▶ Goal of the exercise
Search the data for the string "None" and copy each line where it turns up.
----------
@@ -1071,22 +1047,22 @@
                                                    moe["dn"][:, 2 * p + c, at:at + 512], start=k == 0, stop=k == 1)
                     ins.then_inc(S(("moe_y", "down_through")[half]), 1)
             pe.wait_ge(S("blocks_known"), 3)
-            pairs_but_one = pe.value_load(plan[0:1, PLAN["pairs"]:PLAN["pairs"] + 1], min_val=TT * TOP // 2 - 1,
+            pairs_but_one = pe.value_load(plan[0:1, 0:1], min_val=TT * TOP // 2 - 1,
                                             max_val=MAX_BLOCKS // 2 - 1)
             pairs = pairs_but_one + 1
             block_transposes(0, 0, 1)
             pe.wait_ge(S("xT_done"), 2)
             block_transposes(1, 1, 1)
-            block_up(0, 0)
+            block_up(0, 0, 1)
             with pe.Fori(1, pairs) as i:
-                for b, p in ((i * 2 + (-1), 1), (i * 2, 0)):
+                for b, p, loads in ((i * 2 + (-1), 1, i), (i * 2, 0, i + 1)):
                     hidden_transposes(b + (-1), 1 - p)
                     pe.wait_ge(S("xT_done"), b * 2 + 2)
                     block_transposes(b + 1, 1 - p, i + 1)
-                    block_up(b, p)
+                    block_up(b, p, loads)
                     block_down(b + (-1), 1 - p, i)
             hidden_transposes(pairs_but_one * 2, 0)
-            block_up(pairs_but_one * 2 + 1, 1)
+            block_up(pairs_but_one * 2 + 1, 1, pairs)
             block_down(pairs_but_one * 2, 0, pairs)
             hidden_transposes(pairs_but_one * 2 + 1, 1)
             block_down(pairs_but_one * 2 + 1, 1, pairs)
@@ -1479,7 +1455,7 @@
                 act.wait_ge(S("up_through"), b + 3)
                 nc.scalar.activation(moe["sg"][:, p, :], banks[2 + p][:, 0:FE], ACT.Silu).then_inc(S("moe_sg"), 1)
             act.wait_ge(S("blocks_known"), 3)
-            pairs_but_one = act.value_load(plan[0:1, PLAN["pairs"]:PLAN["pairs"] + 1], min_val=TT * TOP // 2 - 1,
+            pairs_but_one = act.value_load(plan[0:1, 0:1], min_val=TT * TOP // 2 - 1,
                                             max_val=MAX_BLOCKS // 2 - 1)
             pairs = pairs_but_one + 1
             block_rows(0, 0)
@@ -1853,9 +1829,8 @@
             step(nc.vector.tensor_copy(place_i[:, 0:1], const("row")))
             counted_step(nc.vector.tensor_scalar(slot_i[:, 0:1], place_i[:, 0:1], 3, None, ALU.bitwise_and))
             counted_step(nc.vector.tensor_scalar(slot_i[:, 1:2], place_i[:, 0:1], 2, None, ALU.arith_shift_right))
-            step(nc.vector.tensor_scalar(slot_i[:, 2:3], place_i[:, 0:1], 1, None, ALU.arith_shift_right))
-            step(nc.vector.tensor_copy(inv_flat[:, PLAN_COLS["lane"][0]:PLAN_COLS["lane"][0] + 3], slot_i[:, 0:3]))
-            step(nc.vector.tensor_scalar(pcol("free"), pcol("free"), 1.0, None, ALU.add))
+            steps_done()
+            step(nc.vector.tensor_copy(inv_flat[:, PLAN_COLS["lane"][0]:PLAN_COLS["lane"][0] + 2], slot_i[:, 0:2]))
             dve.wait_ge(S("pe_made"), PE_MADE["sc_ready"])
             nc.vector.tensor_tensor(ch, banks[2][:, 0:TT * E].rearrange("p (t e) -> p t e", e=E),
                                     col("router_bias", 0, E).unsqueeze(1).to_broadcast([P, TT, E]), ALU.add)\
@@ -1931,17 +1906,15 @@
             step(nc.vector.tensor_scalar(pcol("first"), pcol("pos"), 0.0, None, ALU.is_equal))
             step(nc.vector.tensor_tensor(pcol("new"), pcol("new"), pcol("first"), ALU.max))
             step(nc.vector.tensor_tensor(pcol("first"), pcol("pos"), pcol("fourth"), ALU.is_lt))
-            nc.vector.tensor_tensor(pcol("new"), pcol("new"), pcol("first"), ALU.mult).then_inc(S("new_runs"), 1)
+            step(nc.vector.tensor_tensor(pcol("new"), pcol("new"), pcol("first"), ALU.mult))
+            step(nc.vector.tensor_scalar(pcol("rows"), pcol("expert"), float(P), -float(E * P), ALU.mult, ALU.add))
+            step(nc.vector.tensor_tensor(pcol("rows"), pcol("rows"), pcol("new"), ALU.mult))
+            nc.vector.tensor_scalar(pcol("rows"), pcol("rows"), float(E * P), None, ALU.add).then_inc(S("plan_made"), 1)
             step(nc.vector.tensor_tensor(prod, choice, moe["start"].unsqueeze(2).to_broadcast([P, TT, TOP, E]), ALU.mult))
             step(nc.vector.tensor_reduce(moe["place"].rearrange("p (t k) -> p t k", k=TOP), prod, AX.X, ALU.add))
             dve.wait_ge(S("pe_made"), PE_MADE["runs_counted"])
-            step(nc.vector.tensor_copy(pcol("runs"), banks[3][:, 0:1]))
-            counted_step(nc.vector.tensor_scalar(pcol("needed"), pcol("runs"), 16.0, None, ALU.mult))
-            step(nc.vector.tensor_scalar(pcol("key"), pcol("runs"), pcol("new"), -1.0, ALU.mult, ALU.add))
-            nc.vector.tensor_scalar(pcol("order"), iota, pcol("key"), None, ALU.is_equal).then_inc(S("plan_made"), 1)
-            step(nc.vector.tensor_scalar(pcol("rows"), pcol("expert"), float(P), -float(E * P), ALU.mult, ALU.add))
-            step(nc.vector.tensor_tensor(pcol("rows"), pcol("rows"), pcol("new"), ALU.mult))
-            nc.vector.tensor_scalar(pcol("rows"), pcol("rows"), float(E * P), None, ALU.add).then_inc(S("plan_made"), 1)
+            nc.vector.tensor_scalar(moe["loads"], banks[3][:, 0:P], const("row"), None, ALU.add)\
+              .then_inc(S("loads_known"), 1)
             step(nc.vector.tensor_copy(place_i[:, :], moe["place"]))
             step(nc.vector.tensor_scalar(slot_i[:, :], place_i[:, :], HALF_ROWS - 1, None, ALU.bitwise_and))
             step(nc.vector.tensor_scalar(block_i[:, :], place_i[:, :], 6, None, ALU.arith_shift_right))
----------
▶ Task answer
             counted_step(nc.vector.tensor_scalar(slot_i[:, 0:1], place_i[:, 0:1], 3, None, ALU.bitwise_and))
             counted_step(nc.vector.tensor_scalar(slot_i[:, 1:2], place_i[:, 0:1], 2, None, ALU.arith_shift_right))
-            step(nc.vector.tensor_scalar(slot_i[:, 2:3], place_i[:, 0:1], 1, None, ALU.arith_shift_right))
-            step(nc.vector.tensor_scalar(pcol("free"), pcol("free"), 1.0, None, ALU.add))
             step(nc.vector.tensor_scalar(pcol("first"), pcol("pos"), 0.0, None, ALU.is_equal))
+            nc.vector.tensor_scalar(pcol("rows"), pcol("rows"), float(E * P), None, ALU.add).then_inc(S("plan_made"), 1)
-            counted_step(nc.vector.tensor_scalar(pcol("needed"), pcol("runs"), 16.0, None, ALU.mult))
-            nc.vector.tensor_scalar(pcol("order"), iota, pcol("key"), None, ALU.is_equal).then_inc(S("plan_made"), 1)
-            nc.vector.tensor_scalar(pcol("rows"), pcol("rows"), float(E * P), None, ALU.add).then_inc(S("plan_made"), 1)
+            nc.vector.tensor_scalar(moe["loads"], banks[3][:, 0:P], const("row"), None, ALU.add)\
             step(nc.vector.tensor_scalar(slot_i[:, :], place_i[:, :], HALF_ROWS - 1, None, ALU.bitwise_and))
             step(nc.vector.tensor_scalar(block_i[:, :], place_i[:, :], 6, None, ALU.arith_shift_right))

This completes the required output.